▶ _What to produce_: Filter the entries down to the lines holding "longer", then copy those lines.
-=-=-
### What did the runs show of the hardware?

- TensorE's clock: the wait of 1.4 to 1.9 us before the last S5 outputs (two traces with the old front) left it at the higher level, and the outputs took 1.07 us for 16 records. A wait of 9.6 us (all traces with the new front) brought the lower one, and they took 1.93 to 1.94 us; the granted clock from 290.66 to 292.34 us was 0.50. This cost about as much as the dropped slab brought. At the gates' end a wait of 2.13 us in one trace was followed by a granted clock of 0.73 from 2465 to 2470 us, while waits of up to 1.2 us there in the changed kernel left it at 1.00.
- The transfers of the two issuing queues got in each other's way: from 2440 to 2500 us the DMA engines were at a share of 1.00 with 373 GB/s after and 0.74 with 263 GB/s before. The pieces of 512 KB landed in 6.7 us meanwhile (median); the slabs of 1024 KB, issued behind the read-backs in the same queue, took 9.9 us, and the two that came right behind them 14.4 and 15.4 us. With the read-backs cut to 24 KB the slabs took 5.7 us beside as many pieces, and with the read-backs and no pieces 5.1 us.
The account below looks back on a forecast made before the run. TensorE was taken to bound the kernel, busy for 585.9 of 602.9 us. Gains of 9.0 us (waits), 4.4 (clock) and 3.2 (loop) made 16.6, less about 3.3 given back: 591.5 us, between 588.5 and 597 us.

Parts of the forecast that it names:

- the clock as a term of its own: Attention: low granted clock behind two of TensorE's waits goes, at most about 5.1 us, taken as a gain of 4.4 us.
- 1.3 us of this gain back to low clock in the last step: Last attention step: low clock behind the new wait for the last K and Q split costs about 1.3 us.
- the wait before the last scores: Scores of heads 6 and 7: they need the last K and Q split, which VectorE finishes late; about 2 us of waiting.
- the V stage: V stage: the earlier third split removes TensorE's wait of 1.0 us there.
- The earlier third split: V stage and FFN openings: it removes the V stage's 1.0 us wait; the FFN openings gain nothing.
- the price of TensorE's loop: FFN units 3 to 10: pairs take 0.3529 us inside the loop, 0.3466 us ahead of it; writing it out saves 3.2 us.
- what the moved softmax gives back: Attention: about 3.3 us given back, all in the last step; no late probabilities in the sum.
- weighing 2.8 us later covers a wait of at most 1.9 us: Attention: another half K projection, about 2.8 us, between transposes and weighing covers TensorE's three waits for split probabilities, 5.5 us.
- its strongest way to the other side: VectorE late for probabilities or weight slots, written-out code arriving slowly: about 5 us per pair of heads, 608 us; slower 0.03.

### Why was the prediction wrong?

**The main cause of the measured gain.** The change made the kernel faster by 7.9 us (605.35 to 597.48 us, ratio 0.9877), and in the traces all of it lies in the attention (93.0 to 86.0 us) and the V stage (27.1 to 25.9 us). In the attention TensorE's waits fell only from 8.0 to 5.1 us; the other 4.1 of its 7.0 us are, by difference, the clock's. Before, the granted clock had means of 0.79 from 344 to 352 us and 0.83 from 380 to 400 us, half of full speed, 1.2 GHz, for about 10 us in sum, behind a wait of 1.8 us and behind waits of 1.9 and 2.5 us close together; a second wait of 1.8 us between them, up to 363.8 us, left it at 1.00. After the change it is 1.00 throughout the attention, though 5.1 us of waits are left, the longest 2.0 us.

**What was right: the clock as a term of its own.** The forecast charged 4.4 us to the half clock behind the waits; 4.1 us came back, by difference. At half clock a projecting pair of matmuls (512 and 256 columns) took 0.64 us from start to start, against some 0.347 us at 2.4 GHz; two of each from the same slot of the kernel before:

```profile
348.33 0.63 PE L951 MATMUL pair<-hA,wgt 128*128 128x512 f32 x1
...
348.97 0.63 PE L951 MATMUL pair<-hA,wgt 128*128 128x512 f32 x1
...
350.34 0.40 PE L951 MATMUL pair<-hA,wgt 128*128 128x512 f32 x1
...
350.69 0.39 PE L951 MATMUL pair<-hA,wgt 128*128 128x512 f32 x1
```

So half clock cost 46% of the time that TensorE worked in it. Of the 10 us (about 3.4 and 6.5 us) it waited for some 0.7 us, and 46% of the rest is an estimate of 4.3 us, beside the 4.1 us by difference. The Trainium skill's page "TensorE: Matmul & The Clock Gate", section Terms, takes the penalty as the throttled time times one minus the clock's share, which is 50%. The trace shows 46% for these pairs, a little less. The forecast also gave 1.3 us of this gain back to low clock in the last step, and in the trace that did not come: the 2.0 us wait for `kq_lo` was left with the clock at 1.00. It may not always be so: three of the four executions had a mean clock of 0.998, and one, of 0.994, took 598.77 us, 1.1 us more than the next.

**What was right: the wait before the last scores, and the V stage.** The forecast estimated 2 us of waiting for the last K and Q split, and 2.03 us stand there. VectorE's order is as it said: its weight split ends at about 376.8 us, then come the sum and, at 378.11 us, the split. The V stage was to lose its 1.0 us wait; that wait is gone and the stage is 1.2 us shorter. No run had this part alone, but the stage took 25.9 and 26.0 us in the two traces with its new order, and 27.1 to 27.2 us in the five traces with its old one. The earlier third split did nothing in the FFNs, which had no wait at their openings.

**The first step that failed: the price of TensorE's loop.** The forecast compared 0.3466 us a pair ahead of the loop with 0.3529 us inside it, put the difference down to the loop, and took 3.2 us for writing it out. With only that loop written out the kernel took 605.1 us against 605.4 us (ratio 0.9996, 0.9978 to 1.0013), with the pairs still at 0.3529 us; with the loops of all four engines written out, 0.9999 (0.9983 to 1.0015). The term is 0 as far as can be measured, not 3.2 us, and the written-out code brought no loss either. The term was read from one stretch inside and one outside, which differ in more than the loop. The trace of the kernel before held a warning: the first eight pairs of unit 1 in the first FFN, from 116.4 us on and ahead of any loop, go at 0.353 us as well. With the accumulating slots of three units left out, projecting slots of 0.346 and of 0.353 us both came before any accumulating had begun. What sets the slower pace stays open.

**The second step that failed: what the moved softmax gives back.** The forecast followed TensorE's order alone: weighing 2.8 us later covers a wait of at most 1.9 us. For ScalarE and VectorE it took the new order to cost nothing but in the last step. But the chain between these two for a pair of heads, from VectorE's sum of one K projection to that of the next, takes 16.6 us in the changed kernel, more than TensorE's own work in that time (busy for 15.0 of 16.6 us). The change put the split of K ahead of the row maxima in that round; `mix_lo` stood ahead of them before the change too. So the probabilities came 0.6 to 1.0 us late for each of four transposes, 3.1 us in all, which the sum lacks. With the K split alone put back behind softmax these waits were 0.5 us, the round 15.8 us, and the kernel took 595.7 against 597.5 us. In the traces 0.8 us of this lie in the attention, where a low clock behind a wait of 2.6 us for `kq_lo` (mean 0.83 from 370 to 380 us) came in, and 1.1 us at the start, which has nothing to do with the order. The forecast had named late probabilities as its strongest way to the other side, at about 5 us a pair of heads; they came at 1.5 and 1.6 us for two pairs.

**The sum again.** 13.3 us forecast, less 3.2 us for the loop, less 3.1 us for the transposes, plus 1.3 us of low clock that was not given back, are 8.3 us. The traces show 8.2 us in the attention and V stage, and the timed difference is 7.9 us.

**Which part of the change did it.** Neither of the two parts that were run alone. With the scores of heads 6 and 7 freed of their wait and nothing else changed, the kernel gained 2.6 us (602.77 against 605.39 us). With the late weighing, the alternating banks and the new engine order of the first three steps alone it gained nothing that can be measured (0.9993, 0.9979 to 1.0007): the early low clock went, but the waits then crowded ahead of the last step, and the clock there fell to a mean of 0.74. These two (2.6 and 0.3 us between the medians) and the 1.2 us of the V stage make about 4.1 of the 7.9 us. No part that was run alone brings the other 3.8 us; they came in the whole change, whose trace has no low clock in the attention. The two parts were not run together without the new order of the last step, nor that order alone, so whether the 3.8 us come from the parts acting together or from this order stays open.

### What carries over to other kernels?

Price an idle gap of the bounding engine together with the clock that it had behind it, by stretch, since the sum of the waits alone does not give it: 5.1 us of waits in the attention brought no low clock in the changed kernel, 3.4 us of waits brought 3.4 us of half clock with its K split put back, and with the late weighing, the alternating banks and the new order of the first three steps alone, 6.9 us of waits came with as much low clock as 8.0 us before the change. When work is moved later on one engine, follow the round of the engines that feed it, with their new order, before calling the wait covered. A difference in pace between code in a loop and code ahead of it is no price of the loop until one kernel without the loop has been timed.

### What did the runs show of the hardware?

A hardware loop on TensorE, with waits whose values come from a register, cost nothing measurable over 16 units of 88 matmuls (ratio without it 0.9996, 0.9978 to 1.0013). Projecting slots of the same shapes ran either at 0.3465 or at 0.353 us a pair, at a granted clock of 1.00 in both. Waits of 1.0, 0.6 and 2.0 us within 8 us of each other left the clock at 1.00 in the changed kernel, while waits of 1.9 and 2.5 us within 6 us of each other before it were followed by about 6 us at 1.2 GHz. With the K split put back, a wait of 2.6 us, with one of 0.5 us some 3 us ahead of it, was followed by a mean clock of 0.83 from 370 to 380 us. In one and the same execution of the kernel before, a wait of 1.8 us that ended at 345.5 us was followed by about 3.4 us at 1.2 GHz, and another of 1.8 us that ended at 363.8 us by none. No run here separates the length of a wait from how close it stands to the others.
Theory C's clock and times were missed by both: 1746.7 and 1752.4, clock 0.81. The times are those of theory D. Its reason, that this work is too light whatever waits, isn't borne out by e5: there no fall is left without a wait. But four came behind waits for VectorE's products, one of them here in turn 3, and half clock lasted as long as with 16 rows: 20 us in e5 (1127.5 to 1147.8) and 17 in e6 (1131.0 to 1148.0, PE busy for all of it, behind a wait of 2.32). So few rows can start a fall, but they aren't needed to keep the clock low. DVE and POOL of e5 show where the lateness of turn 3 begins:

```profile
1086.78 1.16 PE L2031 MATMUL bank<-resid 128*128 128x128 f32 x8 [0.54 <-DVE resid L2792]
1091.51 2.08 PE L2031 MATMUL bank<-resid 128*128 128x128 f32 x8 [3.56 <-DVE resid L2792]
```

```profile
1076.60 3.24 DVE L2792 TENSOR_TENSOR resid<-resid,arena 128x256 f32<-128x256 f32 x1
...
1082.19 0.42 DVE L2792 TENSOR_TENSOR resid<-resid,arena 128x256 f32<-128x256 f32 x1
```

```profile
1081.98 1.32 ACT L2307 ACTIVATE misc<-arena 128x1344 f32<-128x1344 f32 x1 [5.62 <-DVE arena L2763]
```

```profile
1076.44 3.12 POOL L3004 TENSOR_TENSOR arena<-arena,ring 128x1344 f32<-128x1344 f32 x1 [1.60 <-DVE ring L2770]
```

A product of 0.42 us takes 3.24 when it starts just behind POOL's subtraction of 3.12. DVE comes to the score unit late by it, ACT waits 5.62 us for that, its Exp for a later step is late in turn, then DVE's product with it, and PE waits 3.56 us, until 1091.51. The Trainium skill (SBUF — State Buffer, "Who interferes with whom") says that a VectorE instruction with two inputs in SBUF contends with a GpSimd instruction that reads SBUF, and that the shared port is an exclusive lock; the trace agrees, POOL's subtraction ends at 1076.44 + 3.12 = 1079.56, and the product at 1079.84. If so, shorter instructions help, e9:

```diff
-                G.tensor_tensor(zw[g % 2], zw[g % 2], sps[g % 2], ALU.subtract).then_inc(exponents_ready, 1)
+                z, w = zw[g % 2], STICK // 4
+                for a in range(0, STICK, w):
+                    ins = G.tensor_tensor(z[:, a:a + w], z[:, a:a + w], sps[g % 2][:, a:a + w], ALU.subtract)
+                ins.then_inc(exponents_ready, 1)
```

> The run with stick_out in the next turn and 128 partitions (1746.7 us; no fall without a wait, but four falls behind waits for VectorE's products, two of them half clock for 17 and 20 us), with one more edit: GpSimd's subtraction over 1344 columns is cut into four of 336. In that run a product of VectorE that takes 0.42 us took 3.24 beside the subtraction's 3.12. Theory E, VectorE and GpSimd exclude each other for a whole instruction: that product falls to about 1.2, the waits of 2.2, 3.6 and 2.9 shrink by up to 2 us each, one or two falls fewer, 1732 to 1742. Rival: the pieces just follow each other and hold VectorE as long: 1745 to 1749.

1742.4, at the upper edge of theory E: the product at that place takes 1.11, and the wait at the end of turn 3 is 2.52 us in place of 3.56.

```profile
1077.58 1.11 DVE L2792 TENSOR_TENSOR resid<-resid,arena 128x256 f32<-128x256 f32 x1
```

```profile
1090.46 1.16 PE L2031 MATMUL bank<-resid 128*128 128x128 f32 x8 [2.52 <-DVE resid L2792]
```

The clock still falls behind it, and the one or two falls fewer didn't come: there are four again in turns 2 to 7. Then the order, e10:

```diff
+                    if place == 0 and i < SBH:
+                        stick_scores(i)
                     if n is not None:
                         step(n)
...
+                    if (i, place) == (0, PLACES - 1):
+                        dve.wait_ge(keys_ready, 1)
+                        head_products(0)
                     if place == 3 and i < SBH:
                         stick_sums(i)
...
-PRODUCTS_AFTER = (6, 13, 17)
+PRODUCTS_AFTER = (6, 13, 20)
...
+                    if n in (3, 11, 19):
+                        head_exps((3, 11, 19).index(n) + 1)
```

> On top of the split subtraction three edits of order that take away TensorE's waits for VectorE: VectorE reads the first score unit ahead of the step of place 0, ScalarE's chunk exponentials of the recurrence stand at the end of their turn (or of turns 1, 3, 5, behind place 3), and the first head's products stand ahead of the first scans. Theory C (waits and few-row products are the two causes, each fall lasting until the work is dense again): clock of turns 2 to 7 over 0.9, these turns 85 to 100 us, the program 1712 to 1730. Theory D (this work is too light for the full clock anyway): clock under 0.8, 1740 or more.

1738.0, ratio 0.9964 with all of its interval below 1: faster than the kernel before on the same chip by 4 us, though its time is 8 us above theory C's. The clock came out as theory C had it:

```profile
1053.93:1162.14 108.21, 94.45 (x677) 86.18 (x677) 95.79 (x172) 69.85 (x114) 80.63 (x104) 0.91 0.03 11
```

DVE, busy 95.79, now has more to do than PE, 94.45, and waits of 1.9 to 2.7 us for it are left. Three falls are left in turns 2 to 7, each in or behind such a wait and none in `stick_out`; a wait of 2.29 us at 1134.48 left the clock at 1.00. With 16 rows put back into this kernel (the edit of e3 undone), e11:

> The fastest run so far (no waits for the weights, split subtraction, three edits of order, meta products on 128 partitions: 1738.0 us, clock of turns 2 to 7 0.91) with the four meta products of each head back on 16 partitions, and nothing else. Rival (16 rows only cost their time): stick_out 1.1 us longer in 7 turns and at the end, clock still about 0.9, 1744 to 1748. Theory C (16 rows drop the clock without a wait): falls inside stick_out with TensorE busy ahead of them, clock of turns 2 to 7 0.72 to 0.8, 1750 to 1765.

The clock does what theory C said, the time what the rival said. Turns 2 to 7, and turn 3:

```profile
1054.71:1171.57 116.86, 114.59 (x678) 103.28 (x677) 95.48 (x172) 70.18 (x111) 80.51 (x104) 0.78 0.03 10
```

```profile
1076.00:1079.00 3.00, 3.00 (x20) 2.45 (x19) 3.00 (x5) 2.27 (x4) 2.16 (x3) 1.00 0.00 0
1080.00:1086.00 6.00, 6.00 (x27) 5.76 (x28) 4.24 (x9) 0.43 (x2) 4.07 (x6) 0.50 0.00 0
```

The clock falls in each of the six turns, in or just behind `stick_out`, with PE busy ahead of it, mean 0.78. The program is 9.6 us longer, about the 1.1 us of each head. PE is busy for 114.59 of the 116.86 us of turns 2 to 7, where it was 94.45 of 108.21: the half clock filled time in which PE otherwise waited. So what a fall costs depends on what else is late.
-=-=-
▶ _The answer_:
> The fastest run so far (no waits for the weights, split subtraction, three edits of order, meta products on 128 partitions: 1738.0 us, clock of turns 2 to 7 0.91) with the four meta products of each head back on 16 partitions, and nothing else. Rival (16 rows only cost their time): stick_out 1.1 us longer in 7 turns and at the end, clock still about 0.9, 1744 to 1748. Theory C (16 rows drop the clock without a wait): falls inside stick_out with TensorE busy ahead of them, clock of turns 2 to 7 0.72 to 0.8, 1750 to 1765.
The clock falls in each of the six turns, in or just behind `stick_out`, with PE busy ahead of it, mean 0.78. The program is 9.6 us longer, about the 1.1 us of each head. PE is busy for 114.59 of the 116.86 us of turns 2 to 7, where it was 94.45 of 108.21: the half clock filled time in which PE otherwise waited. So what a fall costs depends on what else is late.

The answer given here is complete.